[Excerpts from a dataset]

----

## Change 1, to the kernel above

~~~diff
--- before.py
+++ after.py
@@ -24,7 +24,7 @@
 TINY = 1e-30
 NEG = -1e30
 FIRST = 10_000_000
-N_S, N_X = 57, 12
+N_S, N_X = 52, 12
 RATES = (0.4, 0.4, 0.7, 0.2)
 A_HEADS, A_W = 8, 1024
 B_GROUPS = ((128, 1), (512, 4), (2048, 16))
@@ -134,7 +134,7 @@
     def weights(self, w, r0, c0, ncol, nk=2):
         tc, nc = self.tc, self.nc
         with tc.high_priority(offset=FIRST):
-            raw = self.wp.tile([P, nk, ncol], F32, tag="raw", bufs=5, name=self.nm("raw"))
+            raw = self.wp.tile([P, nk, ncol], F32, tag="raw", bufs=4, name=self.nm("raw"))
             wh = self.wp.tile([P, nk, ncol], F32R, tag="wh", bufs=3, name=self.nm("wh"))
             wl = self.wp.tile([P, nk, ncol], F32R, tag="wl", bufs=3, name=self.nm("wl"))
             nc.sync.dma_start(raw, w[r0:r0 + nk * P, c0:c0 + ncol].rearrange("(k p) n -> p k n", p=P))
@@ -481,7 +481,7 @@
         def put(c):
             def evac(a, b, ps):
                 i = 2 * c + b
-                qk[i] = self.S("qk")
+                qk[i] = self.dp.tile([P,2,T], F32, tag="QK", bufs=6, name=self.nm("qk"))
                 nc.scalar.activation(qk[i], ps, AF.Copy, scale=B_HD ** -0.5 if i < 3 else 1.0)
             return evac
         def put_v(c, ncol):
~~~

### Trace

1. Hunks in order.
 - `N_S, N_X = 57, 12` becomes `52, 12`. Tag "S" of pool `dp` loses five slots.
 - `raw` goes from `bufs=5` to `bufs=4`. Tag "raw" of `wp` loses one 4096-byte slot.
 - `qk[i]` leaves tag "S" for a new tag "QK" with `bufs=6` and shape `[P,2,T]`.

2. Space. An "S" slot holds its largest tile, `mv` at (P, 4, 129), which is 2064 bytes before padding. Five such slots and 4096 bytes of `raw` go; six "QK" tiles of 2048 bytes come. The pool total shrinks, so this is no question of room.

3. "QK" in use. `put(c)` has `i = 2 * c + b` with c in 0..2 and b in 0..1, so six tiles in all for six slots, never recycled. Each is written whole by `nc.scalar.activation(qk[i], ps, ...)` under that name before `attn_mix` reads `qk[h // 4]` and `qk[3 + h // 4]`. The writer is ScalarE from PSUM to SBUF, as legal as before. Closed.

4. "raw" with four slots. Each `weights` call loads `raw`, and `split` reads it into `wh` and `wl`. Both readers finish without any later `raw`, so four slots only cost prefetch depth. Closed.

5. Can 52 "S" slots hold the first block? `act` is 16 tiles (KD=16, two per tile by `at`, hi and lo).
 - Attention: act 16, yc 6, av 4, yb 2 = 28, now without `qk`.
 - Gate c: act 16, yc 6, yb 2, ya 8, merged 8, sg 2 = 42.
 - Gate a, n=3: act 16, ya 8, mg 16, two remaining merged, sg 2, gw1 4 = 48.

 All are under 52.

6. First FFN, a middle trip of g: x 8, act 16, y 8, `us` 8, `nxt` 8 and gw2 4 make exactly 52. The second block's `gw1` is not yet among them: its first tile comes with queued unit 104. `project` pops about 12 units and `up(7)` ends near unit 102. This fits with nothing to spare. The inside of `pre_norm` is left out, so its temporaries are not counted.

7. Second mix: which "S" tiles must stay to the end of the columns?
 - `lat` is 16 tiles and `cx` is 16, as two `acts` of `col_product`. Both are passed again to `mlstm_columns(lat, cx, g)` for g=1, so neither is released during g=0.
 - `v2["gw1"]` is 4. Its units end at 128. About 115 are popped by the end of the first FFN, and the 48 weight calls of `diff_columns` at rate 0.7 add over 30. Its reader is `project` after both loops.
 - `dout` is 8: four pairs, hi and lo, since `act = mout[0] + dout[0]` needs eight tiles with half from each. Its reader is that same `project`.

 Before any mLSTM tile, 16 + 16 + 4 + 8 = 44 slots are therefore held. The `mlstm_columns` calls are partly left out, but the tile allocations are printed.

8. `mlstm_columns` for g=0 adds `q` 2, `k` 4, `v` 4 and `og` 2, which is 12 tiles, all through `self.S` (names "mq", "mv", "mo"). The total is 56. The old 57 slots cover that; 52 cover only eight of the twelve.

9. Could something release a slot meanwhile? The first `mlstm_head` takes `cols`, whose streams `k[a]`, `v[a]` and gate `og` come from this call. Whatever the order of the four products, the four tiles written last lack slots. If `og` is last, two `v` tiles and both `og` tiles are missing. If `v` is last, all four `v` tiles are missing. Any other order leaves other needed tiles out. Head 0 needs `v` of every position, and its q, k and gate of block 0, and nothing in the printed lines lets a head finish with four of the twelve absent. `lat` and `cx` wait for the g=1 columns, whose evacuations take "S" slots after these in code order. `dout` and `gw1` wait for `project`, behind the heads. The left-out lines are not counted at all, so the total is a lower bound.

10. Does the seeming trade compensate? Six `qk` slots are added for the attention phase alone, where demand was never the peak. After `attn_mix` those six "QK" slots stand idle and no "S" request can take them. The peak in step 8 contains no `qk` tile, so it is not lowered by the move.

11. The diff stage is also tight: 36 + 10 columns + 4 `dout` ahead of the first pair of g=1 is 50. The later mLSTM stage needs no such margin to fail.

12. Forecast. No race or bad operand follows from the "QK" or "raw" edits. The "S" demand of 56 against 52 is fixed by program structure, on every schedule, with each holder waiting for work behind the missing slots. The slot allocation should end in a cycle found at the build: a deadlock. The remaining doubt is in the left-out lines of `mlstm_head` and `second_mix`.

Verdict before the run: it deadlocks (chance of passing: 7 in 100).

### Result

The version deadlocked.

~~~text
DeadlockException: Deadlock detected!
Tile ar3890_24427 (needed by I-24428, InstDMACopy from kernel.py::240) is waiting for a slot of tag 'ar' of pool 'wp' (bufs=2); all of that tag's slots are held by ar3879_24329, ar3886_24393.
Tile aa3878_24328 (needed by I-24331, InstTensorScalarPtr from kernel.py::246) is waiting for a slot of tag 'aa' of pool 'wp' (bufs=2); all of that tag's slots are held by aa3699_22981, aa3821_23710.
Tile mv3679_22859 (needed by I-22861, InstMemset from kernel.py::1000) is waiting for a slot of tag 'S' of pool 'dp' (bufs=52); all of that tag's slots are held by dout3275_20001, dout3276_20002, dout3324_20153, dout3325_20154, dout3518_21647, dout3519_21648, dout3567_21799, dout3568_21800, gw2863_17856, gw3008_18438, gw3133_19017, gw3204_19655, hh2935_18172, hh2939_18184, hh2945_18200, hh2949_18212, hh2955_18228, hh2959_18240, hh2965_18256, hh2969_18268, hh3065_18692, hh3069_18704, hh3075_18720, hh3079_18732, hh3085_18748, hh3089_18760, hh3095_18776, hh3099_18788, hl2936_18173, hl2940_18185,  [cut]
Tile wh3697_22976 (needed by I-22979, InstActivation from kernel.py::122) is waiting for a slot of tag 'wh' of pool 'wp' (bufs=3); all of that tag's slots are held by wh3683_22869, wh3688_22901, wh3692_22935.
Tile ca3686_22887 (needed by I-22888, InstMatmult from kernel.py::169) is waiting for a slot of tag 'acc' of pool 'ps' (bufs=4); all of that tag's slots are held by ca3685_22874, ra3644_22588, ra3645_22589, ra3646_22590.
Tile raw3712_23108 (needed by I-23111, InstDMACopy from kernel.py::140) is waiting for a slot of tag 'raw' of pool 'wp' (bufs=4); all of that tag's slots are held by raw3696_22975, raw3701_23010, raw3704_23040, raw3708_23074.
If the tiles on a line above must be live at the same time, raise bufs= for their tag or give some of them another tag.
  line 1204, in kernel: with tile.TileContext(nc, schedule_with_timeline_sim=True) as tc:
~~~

----

Exercise: Above are the records; copy every line in them that holds the word "units".

Completed task:
6. First FFN, a middle trip of g: x 8, act 16, y 8, `us` 8, `nxt` 8 and gw2 4 make exactly 52. The second block's `gw1` is not yet among them: its first tile comes with queued unit 104. `project` pops about 12 units and `up(7)` ends near unit 102. This fits with nothing to spare. The inside of `pre_norm` is left out, so its temporaries are not counted.
 - `v2["gw1"]` is 4. Its units end at 128. About 115 are popped by the end of the first FFN, and the 48 weight calls of `diff_columns` at rate 0.7 add over 30. Its reader is `project` after both loops.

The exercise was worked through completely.